━━━ RECORDS PROVIDED ━━━

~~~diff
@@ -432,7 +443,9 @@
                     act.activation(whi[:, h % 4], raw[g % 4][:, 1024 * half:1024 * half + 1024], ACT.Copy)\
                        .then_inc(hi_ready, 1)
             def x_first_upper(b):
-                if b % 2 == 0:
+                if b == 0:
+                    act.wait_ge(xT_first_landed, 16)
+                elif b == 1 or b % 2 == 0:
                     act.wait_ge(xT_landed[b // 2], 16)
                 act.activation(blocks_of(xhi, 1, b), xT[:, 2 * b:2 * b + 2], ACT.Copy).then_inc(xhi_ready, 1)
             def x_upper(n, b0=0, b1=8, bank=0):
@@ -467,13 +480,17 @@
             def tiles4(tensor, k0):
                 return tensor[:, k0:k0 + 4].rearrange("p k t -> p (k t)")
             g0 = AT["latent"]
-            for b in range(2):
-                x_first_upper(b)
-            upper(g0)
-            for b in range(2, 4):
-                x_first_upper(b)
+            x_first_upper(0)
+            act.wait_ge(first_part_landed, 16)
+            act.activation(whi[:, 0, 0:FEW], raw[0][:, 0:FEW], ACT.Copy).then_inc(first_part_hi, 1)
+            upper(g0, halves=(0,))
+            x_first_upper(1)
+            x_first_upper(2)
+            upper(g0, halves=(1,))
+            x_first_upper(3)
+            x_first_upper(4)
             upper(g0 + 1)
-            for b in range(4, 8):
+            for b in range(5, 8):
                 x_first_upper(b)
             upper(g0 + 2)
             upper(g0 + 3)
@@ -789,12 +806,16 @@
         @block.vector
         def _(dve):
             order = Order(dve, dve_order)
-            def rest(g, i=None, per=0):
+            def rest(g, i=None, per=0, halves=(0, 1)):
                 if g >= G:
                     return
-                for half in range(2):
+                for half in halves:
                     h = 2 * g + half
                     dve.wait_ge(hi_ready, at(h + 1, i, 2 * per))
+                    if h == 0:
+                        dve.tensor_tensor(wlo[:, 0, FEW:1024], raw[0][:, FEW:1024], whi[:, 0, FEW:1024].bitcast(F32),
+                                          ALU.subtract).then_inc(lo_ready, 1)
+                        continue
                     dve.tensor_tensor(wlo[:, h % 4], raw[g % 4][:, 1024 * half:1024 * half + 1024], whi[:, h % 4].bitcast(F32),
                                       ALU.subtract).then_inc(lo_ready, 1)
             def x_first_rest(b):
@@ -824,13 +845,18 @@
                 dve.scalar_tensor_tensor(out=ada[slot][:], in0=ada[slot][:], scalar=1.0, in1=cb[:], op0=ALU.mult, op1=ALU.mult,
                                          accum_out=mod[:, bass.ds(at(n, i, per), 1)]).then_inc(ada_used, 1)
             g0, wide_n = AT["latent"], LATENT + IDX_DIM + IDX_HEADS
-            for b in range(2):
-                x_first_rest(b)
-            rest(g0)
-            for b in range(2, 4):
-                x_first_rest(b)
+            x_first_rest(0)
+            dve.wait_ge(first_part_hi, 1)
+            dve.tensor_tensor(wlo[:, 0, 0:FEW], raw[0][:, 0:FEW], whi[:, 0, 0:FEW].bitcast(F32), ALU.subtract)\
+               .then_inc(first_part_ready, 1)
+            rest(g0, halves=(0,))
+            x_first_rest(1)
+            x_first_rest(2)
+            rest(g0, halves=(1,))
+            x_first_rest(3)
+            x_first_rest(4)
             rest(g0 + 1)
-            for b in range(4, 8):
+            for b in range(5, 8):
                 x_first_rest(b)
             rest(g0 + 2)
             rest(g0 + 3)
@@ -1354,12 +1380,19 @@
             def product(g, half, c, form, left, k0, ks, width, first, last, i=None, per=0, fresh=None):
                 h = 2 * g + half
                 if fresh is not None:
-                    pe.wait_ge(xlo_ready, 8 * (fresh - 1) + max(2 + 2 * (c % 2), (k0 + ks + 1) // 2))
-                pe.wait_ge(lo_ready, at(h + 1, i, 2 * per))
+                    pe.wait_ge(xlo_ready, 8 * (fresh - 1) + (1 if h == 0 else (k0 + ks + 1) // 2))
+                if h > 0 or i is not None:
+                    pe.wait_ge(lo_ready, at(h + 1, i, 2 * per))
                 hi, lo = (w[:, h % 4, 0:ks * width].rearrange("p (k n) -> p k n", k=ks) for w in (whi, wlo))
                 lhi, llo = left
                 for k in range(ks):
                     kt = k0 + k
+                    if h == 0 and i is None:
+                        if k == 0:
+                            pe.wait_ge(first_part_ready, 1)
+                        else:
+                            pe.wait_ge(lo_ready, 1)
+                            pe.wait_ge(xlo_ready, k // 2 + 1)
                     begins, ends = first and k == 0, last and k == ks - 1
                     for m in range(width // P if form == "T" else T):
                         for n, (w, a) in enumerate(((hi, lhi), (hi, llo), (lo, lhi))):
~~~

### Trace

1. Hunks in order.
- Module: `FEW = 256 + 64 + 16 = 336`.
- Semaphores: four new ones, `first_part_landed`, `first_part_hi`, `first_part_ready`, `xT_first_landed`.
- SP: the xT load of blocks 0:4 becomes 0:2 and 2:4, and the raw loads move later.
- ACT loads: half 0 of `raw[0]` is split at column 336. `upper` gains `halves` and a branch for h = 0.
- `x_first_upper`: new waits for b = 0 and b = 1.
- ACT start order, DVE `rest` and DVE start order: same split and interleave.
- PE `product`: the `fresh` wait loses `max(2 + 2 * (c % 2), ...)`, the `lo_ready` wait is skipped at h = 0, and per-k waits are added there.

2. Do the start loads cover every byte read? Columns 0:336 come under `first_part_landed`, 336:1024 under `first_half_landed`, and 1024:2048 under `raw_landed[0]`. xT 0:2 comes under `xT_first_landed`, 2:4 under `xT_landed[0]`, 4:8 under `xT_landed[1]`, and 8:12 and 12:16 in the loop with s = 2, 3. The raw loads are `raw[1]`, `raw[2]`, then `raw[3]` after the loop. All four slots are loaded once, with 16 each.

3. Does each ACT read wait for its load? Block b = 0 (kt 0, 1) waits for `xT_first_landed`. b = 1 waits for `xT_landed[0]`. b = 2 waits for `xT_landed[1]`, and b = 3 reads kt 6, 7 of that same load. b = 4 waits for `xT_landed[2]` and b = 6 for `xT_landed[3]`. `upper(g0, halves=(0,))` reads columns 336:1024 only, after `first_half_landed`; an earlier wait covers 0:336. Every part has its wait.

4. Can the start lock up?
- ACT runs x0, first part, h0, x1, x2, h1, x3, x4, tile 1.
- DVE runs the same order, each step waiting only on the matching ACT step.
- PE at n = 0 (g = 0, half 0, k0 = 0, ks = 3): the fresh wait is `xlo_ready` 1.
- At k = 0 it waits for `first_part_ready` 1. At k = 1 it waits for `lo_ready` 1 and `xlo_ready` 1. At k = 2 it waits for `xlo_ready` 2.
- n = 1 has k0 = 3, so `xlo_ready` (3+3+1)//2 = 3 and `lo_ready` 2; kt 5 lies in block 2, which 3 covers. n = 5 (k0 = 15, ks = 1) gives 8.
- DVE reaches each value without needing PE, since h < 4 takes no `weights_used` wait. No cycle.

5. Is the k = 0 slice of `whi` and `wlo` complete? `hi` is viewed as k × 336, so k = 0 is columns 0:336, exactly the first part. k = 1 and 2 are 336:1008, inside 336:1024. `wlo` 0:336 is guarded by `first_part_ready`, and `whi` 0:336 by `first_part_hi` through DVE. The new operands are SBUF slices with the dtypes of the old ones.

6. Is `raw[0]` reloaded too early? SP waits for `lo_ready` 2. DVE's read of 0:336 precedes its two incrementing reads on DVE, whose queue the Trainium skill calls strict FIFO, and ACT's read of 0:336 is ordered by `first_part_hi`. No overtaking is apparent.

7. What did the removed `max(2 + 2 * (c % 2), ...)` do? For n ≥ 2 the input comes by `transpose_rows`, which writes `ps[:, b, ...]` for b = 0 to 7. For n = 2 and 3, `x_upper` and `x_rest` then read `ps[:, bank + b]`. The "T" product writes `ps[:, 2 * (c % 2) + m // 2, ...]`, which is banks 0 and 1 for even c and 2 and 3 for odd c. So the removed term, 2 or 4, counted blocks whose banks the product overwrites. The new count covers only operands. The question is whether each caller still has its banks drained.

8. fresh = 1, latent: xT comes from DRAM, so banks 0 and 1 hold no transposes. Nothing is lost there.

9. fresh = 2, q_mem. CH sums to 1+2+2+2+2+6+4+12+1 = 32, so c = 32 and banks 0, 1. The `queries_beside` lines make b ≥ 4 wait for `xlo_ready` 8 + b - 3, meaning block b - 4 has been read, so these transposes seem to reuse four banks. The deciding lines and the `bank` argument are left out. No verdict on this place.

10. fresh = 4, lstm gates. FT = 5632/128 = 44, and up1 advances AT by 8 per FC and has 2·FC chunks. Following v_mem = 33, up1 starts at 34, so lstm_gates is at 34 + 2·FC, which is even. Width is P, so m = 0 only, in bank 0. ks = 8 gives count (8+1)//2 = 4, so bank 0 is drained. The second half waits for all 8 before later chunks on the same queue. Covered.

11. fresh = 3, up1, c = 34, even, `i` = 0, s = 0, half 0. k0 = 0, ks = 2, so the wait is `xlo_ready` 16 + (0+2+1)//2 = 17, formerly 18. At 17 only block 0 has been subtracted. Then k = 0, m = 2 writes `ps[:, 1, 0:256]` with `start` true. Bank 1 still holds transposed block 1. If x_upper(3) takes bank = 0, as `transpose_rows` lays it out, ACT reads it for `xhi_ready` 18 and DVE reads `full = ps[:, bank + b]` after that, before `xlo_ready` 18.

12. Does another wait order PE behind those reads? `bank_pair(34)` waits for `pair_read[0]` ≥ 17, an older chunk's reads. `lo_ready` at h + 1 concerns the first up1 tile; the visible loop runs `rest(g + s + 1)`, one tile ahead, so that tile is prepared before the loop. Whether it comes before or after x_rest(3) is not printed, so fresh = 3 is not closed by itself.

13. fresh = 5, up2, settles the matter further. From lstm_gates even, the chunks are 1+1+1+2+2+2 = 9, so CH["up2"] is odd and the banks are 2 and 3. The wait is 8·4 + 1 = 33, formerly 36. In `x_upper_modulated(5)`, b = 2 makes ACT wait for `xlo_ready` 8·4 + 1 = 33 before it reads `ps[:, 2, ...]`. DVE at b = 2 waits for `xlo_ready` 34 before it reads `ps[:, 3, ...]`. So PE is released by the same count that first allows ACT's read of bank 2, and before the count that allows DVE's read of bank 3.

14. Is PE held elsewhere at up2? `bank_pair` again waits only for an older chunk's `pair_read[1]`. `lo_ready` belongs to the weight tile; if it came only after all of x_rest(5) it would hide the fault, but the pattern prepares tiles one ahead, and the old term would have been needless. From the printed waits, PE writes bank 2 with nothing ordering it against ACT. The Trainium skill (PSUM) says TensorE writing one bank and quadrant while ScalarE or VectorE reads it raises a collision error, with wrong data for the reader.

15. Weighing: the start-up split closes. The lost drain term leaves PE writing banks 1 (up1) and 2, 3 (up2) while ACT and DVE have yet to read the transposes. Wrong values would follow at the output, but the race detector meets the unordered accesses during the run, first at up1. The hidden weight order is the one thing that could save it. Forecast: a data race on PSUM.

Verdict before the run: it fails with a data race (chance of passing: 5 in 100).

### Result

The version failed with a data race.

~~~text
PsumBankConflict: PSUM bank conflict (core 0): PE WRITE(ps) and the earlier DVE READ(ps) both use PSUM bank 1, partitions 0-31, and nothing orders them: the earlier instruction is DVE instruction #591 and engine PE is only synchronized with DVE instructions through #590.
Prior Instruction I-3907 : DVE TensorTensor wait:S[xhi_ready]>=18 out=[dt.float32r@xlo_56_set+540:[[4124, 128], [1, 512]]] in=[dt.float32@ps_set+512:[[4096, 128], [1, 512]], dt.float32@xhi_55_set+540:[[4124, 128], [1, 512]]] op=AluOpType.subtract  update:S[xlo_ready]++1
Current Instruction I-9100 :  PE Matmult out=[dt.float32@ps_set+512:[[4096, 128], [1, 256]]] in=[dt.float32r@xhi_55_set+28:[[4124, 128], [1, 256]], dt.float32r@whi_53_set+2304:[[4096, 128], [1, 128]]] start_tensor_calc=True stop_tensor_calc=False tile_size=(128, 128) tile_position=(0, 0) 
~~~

━━━

TASK TO CARRY OUT – Reproduce every line in the records above that contains the word "gives".

ANSWER SPACE –
- n = 1 has k0 = 3, so `xlo_ready` (3+3+1)//2 = 3 and `lo_ready` 2; kt 5 lies in block 2, which 3 covers. n = 5 (k0 = 15, ks = 1) gives 8.
10. fresh = 4, lstm gates. FT = 5632/128 = 44, and up1 advances AT by 8 per FC and has 2·FC chunks. Following v_mem = 33, up1 starts at 34, so lstm_gates is at 34 + 2·FC, which is even. Width is P, so m = 0 only, in bank 0. ks = 8 gives count (8+1)//2 = 4, so bank 0 is drained. The second half waits for all 8 before later chunks on the same queue. Covered.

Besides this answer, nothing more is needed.